* _TASK DIRECTIONS_:
Write out the stretch of lines below that begins at the line with "11. Unit splits" and ends at the line with "13. Semaphore races: each", including both, exactly as given and nothing more.

* _Dataset items_:

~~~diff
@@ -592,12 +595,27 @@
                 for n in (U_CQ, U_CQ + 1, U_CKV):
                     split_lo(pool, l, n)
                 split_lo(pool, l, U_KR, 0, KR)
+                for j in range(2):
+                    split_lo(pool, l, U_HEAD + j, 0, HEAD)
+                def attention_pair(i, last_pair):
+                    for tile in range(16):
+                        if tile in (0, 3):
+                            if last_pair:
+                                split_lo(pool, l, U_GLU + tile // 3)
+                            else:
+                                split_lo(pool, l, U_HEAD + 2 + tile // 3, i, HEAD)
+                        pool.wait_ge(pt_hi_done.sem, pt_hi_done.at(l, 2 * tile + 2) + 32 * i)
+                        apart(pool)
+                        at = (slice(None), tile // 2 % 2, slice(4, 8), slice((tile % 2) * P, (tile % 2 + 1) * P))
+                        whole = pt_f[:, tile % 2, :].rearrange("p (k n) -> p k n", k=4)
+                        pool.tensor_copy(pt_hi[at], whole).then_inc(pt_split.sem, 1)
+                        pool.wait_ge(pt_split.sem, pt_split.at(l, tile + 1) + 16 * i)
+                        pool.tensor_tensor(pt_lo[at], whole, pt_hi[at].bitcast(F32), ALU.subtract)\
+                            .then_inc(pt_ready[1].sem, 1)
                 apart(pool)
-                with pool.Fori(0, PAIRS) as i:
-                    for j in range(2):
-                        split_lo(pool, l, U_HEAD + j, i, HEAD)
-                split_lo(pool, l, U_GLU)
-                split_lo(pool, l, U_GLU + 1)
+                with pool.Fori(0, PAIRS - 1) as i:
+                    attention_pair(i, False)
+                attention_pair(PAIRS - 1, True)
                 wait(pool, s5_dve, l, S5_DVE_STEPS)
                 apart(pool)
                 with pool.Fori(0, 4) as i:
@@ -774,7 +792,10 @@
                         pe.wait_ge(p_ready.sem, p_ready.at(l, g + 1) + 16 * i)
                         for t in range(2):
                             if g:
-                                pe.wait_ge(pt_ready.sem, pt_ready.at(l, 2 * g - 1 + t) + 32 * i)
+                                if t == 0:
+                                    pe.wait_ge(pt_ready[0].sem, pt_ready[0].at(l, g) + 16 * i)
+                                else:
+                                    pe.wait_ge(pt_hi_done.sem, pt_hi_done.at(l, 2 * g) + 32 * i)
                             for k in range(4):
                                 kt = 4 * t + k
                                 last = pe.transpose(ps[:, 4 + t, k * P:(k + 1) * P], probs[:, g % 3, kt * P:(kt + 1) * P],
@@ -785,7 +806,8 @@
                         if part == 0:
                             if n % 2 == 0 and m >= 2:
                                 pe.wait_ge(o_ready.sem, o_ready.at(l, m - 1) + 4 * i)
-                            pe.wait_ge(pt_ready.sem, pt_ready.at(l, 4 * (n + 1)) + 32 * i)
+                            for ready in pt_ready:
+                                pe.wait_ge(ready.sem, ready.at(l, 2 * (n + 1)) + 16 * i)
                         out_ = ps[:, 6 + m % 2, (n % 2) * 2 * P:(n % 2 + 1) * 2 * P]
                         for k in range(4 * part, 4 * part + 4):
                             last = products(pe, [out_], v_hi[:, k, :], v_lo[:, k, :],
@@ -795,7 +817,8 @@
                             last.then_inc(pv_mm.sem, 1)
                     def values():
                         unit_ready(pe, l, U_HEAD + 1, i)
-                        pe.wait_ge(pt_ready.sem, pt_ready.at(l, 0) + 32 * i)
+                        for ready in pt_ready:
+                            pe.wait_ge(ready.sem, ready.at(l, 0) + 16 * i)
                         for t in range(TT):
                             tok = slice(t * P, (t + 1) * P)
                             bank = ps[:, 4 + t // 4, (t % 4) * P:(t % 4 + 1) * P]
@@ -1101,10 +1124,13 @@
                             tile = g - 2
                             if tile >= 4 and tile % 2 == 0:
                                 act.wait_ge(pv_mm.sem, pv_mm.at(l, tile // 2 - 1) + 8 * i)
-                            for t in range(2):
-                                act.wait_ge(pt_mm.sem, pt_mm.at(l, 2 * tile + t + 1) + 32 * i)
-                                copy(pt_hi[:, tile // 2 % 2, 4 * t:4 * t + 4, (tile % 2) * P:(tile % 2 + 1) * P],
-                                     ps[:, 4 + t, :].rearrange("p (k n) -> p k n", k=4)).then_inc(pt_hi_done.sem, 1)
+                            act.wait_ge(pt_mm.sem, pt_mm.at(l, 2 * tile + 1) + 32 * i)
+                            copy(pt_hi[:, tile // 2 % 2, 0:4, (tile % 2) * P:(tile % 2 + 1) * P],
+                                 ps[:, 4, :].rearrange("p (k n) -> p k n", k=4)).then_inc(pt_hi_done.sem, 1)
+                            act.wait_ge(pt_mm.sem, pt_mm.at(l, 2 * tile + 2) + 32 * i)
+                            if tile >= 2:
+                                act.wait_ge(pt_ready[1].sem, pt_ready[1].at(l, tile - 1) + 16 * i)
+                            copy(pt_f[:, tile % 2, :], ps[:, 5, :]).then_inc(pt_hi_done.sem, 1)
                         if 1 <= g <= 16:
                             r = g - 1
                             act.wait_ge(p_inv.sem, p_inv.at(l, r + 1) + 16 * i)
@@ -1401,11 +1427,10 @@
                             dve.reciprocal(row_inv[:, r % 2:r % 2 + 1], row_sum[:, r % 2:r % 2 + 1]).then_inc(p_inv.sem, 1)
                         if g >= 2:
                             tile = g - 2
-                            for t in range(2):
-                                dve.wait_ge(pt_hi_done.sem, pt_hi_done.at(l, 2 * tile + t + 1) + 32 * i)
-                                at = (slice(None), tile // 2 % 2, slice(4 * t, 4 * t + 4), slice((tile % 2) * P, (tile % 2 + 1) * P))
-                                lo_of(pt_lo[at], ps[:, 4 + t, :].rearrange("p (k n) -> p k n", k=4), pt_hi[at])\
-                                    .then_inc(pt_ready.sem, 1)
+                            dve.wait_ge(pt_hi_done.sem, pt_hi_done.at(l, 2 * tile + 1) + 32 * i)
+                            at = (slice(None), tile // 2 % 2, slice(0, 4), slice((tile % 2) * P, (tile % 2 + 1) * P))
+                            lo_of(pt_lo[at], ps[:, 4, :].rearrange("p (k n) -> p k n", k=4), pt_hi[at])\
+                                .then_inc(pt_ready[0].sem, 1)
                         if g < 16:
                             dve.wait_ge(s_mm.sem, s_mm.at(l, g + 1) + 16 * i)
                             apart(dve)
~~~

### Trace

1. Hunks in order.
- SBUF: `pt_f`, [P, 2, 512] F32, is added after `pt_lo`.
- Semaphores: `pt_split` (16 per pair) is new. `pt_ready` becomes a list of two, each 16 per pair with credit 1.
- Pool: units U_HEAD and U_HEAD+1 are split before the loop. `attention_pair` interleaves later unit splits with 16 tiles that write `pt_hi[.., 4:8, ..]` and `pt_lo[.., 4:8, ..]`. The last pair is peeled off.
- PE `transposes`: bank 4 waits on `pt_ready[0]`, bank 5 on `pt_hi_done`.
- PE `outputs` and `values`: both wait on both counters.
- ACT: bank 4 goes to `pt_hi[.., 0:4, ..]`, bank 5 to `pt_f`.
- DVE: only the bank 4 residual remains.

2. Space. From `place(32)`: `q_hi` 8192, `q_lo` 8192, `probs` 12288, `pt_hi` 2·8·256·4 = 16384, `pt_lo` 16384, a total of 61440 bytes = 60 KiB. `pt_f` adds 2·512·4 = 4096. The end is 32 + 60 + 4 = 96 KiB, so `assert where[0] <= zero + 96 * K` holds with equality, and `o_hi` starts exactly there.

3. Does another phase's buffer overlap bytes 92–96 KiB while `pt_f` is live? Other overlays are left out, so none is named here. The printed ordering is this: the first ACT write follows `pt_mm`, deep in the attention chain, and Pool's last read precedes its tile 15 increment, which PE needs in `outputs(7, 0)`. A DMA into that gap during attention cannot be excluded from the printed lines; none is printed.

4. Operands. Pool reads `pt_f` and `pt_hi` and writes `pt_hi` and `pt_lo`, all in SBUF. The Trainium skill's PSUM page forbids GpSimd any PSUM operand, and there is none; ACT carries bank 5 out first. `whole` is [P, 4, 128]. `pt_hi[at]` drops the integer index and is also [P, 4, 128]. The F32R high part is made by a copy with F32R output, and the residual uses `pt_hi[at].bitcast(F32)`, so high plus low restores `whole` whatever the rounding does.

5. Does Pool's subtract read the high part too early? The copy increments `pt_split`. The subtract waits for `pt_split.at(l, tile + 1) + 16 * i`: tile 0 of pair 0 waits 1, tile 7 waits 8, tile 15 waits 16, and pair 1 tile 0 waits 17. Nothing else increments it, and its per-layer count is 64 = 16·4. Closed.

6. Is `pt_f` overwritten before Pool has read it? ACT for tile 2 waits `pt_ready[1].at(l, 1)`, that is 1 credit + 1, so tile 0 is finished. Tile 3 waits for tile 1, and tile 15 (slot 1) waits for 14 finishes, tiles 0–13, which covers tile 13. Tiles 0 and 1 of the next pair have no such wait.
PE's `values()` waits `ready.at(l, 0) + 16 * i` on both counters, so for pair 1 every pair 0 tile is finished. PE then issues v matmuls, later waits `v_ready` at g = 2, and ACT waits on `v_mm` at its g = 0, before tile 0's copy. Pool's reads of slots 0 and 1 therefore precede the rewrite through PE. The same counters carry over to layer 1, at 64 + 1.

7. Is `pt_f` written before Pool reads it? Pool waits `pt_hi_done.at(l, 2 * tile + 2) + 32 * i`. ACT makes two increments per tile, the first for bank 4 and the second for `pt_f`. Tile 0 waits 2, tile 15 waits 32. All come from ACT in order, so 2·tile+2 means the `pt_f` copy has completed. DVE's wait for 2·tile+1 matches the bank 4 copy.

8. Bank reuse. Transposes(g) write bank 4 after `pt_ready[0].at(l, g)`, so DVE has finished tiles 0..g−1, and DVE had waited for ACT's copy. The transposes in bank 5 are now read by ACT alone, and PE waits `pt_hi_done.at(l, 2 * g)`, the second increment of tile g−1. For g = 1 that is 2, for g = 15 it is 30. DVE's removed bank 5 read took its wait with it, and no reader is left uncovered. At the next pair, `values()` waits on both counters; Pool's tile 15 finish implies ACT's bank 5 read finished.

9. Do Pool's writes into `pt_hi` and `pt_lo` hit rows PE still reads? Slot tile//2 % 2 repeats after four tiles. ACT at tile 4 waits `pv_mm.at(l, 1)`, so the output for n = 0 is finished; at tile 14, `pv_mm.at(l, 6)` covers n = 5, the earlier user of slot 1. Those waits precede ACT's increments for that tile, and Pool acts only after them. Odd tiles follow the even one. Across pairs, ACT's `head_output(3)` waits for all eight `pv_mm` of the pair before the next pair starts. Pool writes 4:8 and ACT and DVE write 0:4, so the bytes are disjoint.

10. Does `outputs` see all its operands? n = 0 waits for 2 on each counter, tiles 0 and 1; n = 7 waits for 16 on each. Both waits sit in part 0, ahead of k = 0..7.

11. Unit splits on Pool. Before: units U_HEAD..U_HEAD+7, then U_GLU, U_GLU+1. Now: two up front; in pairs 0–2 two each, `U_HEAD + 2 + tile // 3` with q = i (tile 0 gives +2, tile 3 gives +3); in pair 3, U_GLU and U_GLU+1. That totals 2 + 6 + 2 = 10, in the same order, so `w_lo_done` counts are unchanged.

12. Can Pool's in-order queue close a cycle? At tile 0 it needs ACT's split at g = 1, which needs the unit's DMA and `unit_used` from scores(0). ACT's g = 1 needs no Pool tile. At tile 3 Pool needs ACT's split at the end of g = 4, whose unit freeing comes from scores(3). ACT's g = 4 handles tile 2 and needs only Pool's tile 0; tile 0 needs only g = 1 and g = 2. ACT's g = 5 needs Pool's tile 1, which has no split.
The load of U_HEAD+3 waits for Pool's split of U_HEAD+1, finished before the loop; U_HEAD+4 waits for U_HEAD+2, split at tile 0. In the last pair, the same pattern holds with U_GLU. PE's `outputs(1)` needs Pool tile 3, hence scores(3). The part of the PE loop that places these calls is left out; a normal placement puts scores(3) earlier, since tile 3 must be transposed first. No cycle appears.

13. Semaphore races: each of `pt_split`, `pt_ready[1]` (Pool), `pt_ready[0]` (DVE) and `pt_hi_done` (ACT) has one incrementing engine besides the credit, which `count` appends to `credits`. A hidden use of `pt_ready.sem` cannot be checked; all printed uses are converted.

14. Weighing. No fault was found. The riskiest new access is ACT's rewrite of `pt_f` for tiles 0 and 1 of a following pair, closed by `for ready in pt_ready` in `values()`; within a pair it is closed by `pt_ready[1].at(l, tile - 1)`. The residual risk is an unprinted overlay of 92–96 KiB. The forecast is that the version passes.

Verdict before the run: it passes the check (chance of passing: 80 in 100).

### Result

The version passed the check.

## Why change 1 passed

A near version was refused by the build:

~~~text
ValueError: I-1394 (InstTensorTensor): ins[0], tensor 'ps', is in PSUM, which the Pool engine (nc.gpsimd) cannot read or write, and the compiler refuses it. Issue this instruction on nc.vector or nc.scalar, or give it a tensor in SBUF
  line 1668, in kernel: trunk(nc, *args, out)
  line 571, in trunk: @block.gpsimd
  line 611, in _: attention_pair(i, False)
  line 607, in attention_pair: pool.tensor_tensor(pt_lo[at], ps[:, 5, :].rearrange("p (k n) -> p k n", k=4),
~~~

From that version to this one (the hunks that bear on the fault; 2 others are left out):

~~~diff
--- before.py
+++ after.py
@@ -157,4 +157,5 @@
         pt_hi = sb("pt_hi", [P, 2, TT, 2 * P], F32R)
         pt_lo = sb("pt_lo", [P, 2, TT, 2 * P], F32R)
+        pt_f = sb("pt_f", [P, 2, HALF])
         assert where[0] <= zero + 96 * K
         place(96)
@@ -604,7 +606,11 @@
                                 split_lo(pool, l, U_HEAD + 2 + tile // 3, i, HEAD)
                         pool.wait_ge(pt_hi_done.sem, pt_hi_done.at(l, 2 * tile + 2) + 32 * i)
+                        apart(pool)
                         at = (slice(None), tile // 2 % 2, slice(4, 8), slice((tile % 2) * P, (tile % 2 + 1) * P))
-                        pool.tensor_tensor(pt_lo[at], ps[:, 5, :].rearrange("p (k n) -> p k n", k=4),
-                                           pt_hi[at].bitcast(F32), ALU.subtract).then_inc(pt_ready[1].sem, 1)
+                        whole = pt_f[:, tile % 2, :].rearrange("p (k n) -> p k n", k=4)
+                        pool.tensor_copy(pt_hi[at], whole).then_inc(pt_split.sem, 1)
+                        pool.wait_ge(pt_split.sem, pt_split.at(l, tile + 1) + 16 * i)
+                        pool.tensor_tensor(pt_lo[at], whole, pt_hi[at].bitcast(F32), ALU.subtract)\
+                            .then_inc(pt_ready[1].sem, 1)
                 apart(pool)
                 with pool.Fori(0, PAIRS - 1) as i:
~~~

* _WRITTEN ANSWER_:
11. Unit splits on Pool. Before: units U_HEAD..U_HEAD+7, then U_GLU, U_GLU+1. Now: two up front; in pairs 0–2 two each, `U_HEAD + 2 + tile // 3` with q = i (tile 0 gives +2, tile 3 gives +3); in pair 3, U_GLU and U_GLU+1. That totals 2 + 6 + 2 = 10, in the same order, so `w_lo_done` counts are unchanged.

12. Can Pool's in-order queue close a cycle? At tile 0 it needs ACT's split at g = 1, which needs the unit's DMA and `unit_used` from scores(0). ACT's g = 1 needs no Pool tile. At tile 3 Pool needs ACT's split at the end of g = 4, whose unit freeing comes from scores(3). ACT's g = 4 handles tile 2 and needs only Pool's tile 0; tile 0 needs only g = 1 and g = 2. ACT's g = 5 needs Pool's tile 1, which has no split.
The load of U_HEAD+3 waits for Pool's split of U_HEAD+1, finished before the loop; U_HEAD+4 waits for U_HEAD+2, split at tile 0. In the last pair, the same pattern holds with U_GLU. PE's `outputs(1)` needs Pool tile 3, hence scores(3). The part of the PE loop that places these calls is left out; a normal placement puts scores(3) earlier, since tile 3 must be transposed first. No cycle appears.

13. Semaphore races: each of `pt_split`, `pt_ready[1]` (Pool), `pt_ready[0]` (DVE) and `pt_hi_done` (ACT) has one incrementing engine besides the credit, which `count` appends to `credits`. A hidden use of `pt_ready.sem` cannot be checked; all printed uses are converted.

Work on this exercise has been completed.